_Problem to solve_
In full and without edits, write out the data that follows.

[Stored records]
============================================================

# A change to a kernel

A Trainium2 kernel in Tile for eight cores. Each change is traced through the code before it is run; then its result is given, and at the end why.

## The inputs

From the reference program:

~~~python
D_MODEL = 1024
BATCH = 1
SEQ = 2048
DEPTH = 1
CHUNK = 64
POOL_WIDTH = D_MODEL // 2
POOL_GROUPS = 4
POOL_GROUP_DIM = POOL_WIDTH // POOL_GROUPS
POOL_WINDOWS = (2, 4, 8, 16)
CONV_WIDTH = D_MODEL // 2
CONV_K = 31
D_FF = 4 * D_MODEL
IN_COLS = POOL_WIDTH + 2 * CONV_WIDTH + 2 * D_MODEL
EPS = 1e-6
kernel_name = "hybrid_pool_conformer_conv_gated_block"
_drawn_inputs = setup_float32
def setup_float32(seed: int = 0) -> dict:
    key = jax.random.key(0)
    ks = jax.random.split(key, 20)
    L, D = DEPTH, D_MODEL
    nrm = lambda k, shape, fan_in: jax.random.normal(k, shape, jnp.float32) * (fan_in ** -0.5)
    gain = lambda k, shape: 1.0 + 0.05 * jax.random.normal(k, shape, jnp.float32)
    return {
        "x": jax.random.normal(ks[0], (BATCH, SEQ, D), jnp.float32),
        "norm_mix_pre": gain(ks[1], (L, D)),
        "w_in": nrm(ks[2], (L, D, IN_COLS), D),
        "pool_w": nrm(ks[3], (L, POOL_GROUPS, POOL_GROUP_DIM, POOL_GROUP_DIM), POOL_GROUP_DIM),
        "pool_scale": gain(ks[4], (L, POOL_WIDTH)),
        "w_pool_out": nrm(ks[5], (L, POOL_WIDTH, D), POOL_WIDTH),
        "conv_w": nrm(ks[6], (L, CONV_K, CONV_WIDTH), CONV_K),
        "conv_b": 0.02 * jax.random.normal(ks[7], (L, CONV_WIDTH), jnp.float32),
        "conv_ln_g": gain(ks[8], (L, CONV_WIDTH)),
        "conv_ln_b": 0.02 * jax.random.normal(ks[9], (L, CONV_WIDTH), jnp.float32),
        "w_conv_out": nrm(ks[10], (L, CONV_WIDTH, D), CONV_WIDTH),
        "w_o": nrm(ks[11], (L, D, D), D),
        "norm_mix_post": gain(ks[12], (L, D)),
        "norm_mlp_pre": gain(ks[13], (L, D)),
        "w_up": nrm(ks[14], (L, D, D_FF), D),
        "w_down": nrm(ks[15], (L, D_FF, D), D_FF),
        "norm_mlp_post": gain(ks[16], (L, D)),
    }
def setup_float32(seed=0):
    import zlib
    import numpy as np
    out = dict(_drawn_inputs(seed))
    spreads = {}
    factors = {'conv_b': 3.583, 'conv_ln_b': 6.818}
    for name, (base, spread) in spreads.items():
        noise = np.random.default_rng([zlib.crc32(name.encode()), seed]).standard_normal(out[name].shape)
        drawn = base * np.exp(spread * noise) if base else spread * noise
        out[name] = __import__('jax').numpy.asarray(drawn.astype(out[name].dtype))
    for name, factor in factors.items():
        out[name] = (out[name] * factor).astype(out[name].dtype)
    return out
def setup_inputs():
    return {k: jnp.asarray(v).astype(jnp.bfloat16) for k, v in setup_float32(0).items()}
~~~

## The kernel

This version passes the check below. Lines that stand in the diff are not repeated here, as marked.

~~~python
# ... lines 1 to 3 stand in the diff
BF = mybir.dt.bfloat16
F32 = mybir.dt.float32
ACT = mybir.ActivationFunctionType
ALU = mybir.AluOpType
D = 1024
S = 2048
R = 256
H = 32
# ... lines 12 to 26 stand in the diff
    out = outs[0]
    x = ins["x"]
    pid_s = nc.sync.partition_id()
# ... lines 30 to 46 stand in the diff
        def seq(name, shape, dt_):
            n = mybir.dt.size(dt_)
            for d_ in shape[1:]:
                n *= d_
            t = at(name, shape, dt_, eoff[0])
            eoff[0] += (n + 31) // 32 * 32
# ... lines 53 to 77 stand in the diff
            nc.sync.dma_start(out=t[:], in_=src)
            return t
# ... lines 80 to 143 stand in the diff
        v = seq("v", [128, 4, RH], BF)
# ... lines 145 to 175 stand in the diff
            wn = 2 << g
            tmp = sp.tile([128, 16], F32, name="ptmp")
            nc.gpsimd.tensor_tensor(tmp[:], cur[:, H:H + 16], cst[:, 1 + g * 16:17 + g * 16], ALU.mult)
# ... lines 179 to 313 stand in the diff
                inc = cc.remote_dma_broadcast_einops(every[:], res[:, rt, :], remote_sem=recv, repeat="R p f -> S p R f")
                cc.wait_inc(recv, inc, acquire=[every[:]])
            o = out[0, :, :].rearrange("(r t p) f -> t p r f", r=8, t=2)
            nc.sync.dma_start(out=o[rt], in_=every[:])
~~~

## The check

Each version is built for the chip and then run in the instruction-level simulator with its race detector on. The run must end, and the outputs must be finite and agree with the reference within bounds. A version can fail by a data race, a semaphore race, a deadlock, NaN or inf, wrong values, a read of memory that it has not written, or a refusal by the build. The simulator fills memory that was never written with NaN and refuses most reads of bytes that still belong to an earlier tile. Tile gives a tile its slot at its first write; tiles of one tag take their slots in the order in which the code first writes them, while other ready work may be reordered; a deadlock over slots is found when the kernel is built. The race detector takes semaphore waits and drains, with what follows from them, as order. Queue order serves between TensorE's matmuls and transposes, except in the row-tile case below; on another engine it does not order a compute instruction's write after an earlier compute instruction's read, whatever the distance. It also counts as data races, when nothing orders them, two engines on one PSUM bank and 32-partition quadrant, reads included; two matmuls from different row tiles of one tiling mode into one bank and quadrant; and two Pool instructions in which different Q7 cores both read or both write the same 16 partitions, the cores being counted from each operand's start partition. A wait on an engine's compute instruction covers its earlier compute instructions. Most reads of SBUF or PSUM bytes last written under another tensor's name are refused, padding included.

============================================================

_Task response_
# A change to a kernel

A Trainium2 kernel in Tile for eight cores. Each change is traced through the code before it is run; then its result is given, and at the end why.

## The inputs

From the reference program:

~~~python
D_MODEL = 1024
BATCH = 1
SEQ = 2048
DEPTH = 1
CHUNK = 64
POOL_WIDTH = D_MODEL // 2
POOL_GROUPS = 4
POOL_GROUP_DIM = POOL_WIDTH // POOL_GROUPS
POOL_WINDOWS = (2, 4, 8, 16)
CONV_WIDTH = D_MODEL // 2
CONV_K = 31
D_FF = 4 * D_MODEL
IN_COLS = POOL_WIDTH + 2 * CONV_WIDTH + 2 * D_MODEL
EPS = 1e-6
kernel_name = "hybrid_pool_conformer_conv_gated_block"
_drawn_inputs = setup_float32
def setup_float32(seed: int = 0) -> dict:
    key = jax.random.key(0)
    ks = jax.random.split(key, 20)
    L, D = DEPTH, D_MODEL
    nrm = lambda k, shape, fan_in: jax.random.normal(k, shape, jnp.float32) * (fan_in ** -0.5)
    gain = lambda k, shape: 1.0 + 0.05 * jax.random.normal(k, shape, jnp.float32)
    return {
        "x": jax.random.normal(ks[0], (BATCH, SEQ, D), jnp.float32),
        "norm_mix_pre": gain(ks[1], (L, D)),
        "w_in": nrm(ks[2], (L, D, IN_COLS), D),
        "pool_w": nrm(ks[3], (L, POOL_GROUPS, POOL_GROUP_DIM, POOL_GROUP_DIM), POOL_GROUP_DIM),
        "pool_scale": gain(ks[4], (L, POOL_WIDTH)),
        "w_pool_out": nrm(ks[5], (L, POOL_WIDTH, D), POOL_WIDTH),
        "conv_w": nrm(ks[6], (L, CONV_K, CONV_WIDTH), CONV_K),
        "conv_b": 0.02 * jax.random.normal(ks[7], (L, CONV_WIDTH), jnp.float32),
        "conv_ln_g": gain(ks[8], (L, CONV_WIDTH)),
        "conv_ln_b": 0.02 * jax.random.normal(ks[9], (L, CONV_WIDTH), jnp.float32),
        "w_conv_out": nrm(ks[10], (L, CONV_WIDTH, D), CONV_WIDTH),
        "w_o": nrm(ks[11], (L, D, D), D),
        "norm_mix_post": gain(ks[12], (L, D)),
        "norm_mlp_pre": gain(ks[13], (L, D)),
        "w_up": nrm(ks[14], (L, D, D_FF), D),
        "w_down": nrm(ks[15], (L, D_FF, D), D_FF),
        "norm_mlp_post": gain(ks[16], (L, D)),
    }
def setup_float32(seed=0):
    import zlib
    import numpy as np
    out = dict(_drawn_inputs(seed))
    spreads = {}
    factors = {'conv_b': 3.583, 'conv_ln_b': 6.818}
    for name, (base, spread) in spreads.items():
        noise = np.random.default_rng([zlib.crc32(name.encode()), seed]).standard_normal(out[name].shape)
        drawn = base * np.exp(spread * noise) if base else spread * noise
        out[name] = __import__('jax').numpy.asarray(drawn.astype(out[name].dtype))
    for name, factor in factors.items():
        out[name] = (out[name] * factor).astype(out[name].dtype)
    return out
def setup_inputs():
    return {k: jnp.asarray(v).astype(jnp.bfloat16) for k, v in setup_float32(0).items()}
~~~

## The kernel

This version passes the check below. Lines that stand in the diff are not repeated here, as marked.

~~~python
# ... lines 1 to 3 stand in the diff
BF = mybir.dt.bfloat16
F32 = mybir.dt.float32
ACT = mybir.ActivationFunctionType
ALU = mybir.AluOpType
D = 1024
S = 2048
R = 256
H = 32
# ... lines 12 to 26 stand in the diff
    out = outs[0]
    x = ins["x"]
    pid_s = nc.sync.partition_id()
# ... lines 30 to 46 stand in the diff
        def seq(name, shape, dt_):
            n = mybir.dt.size(dt_)
            for d_ in shape[1:]:
                n *= d_
            t = at(name, shape, dt_, eoff[0])
            eoff[0] += (n + 31) // 32 * 32
# ... lines 53 to 77 stand in the diff
            nc.sync.dma_start(out=t[:], in_=src)
            return t
# ... lines 80 to 143 stand in the diff
        v = seq("v", [128, 4, RH], BF)
# ... lines 145 to 175 stand in the diff
            wn = 2 << g
            tmp = sp.tile([128, 16], F32, name="ptmp")
            nc.gpsimd.tensor_tensor(tmp[:], cur[:, H:H + 16], cst[:, 1 + g * 16:17 + g * 16], ALU.mult)
# ... lines 179 to 313 stand in the diff
                inc = cc.remote_dma_broadcast_einops(every[:], res[:, rt, :], remote_sem=recv, repeat="R p f -> S p R f")
                cc.wait_inc(recv, inc, acquire=[every[:]])
            o = out[0, :, :].rearrange("(r t p) f -> t p r f", r=8, t=2)
            nc.sync.dma_start(out=o[rt], in_=every[:])
~~~

## The check

Each version is built for the chip and then run in the instruction-level simulator with its race detector on. The run must end, and the outputs must be finite and agree with the reference within bounds. A version can fail by a data race, a semaphore race, a deadlock, NaN or inf, wrong values, a read of memory that it has not written, or a refusal by the build. The simulator fills memory that was never written with NaN and refuses most reads of bytes that still belong to an earlier tile. Tile gives a tile its slot at its first write; tiles of one tag take their slots in the order in which the code first writes them, while other ready work may be reordered; a deadlock over slots is found when the kernel is built. The race detector takes semaphore waits and drains, with what follows from them, as order. Queue order serves between TensorE's matmuls and transposes, except in the row-tile case below; on another engine it does not order a compute instruction's write after an earlier compute instruction's read, whatever the distance. It also counts as data races, when nothing orders them, two engines on one PSUM bank and 32-partition quadrant, reads included; two matmuls from different row tiles of one tiling mode into one bank and quadrant; and two Pool instructions in which different Q7 cores both read or both write the same 16 partitions, the cores being counted from each operand's start partition. A wait on an engine's compute instruction covers its earlier compute instructions. Most reads of SBUF or PSUM bytes last written under another tensor's name are refused, padding included.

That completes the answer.